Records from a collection
***

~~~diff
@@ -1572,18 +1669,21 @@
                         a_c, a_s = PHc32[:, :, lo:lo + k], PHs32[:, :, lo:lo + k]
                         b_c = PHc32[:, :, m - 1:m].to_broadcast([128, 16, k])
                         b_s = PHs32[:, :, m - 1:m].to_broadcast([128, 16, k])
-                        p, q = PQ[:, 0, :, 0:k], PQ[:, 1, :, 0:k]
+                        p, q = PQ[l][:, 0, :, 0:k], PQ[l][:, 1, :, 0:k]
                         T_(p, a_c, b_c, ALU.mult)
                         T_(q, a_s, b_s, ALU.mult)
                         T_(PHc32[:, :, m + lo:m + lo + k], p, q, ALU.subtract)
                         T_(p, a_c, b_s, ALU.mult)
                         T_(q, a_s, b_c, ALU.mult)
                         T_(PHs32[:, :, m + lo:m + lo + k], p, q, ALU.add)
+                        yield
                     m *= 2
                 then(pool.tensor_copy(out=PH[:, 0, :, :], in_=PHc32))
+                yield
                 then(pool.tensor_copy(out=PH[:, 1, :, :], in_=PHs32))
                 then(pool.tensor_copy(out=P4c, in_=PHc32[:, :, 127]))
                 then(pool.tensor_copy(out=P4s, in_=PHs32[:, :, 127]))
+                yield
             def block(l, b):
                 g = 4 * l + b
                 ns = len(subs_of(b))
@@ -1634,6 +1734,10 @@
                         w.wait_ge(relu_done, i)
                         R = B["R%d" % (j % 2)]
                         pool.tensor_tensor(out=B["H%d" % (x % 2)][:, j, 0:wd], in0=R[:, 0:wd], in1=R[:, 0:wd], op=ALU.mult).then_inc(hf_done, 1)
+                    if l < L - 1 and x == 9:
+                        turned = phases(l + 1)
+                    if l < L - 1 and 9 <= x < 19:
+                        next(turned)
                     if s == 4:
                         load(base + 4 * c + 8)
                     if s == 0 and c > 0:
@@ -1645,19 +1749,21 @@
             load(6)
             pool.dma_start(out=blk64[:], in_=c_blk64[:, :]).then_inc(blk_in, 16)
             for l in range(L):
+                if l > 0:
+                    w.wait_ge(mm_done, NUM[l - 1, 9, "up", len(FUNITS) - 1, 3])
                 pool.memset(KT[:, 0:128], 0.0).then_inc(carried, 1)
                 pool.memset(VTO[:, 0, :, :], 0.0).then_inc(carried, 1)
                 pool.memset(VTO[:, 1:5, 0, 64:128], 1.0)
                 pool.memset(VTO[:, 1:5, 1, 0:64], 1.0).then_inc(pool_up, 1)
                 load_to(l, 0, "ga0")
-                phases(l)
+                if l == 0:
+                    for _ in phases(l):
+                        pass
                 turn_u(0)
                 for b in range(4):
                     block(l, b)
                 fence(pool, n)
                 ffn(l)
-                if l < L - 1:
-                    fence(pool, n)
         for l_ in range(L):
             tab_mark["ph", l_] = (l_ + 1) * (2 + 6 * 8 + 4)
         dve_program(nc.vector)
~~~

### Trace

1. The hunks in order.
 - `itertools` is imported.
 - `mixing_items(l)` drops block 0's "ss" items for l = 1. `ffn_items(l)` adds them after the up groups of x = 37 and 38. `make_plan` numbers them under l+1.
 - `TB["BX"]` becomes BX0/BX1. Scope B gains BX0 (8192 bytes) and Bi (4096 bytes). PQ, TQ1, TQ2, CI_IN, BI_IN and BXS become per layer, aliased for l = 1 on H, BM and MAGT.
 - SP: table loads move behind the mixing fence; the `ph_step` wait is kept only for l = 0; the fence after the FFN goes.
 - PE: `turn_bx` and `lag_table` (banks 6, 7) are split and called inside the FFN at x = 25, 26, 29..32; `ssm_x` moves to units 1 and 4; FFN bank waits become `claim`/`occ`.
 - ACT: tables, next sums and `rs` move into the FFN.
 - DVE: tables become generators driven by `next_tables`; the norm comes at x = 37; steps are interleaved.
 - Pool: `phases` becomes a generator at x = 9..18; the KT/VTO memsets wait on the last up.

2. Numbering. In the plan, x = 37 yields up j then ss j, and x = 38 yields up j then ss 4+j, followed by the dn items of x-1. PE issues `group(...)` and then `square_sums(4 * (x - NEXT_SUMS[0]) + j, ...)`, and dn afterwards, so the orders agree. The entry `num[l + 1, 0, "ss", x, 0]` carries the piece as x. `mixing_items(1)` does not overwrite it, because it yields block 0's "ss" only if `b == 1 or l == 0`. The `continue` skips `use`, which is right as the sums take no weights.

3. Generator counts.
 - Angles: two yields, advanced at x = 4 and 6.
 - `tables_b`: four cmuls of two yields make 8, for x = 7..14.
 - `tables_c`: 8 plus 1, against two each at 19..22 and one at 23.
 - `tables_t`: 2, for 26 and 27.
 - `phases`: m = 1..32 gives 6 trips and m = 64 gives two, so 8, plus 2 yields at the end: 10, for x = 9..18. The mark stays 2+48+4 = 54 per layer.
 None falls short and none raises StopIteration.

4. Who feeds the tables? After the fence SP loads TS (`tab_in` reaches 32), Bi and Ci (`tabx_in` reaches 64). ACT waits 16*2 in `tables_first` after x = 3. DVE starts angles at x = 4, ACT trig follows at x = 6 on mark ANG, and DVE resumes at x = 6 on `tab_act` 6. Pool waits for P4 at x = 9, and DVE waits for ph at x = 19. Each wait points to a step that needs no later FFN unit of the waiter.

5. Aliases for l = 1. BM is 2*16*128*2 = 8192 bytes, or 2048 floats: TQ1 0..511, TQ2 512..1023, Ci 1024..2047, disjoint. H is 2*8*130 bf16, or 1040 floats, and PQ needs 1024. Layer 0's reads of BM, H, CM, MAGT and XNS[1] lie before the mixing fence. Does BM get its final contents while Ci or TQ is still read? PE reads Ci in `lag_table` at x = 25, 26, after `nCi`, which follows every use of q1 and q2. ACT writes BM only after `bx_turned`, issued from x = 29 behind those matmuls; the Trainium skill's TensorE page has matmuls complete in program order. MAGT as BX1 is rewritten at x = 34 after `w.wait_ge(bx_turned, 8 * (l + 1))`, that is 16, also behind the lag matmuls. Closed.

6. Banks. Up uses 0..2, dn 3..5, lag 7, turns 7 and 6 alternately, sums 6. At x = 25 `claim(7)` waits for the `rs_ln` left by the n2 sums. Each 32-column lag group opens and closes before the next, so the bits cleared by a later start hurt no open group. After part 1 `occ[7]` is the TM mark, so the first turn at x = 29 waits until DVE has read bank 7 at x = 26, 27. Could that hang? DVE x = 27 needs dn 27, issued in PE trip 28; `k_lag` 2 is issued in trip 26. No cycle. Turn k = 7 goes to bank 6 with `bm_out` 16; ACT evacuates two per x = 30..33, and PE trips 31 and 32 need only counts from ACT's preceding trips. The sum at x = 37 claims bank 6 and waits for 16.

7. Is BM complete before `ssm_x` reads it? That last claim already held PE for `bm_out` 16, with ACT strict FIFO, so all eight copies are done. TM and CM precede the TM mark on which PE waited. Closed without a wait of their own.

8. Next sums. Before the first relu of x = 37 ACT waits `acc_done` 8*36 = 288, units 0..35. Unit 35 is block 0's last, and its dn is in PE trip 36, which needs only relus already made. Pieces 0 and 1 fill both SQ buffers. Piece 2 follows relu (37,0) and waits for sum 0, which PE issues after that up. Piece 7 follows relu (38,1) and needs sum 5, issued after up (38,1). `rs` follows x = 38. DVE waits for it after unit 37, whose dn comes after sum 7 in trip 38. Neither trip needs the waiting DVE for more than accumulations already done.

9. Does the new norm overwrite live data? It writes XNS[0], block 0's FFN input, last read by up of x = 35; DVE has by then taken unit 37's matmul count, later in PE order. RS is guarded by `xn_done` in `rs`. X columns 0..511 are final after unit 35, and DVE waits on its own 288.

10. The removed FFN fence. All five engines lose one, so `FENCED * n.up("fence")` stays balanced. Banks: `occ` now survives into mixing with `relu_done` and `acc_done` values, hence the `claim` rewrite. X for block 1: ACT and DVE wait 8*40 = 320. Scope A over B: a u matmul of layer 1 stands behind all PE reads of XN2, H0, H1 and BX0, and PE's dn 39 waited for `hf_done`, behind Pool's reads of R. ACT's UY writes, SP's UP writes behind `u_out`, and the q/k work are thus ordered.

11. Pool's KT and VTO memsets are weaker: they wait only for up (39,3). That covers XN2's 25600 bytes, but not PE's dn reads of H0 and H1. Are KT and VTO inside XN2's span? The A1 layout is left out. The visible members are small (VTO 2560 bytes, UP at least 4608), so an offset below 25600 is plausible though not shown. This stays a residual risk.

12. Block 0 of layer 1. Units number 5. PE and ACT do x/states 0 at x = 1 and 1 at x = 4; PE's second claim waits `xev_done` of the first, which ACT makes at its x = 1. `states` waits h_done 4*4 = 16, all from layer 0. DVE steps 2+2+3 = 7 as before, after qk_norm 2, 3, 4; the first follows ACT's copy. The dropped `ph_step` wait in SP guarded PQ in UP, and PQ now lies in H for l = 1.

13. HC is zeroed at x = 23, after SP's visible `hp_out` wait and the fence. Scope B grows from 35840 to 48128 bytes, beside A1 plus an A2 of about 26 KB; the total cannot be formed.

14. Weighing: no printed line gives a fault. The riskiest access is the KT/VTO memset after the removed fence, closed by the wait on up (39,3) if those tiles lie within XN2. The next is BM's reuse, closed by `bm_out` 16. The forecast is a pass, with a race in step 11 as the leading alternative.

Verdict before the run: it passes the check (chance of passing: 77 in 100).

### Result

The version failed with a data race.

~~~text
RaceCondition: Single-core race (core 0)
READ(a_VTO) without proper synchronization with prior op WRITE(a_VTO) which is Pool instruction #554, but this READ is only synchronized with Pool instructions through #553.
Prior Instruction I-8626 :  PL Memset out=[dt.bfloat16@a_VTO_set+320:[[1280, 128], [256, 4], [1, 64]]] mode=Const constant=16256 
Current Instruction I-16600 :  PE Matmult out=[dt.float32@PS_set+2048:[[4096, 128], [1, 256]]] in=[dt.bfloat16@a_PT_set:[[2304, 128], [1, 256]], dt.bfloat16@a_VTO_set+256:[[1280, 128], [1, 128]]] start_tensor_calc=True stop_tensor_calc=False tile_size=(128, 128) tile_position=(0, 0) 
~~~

***

To do: Which lines of the records above contain the word "data"? Show each of them.

Solution below:
9. Does the new norm overwrite live data? It writes XNS[0], block 0's FFN input, last read by up of x = 35; DVE has by then taken unit 37's matmul count, later in PE order. RS is guarded by `xn_done` in `rs`. X columns 0..511 are final after unit 35, and DVE waits on its own 288.
The version failed with a data race.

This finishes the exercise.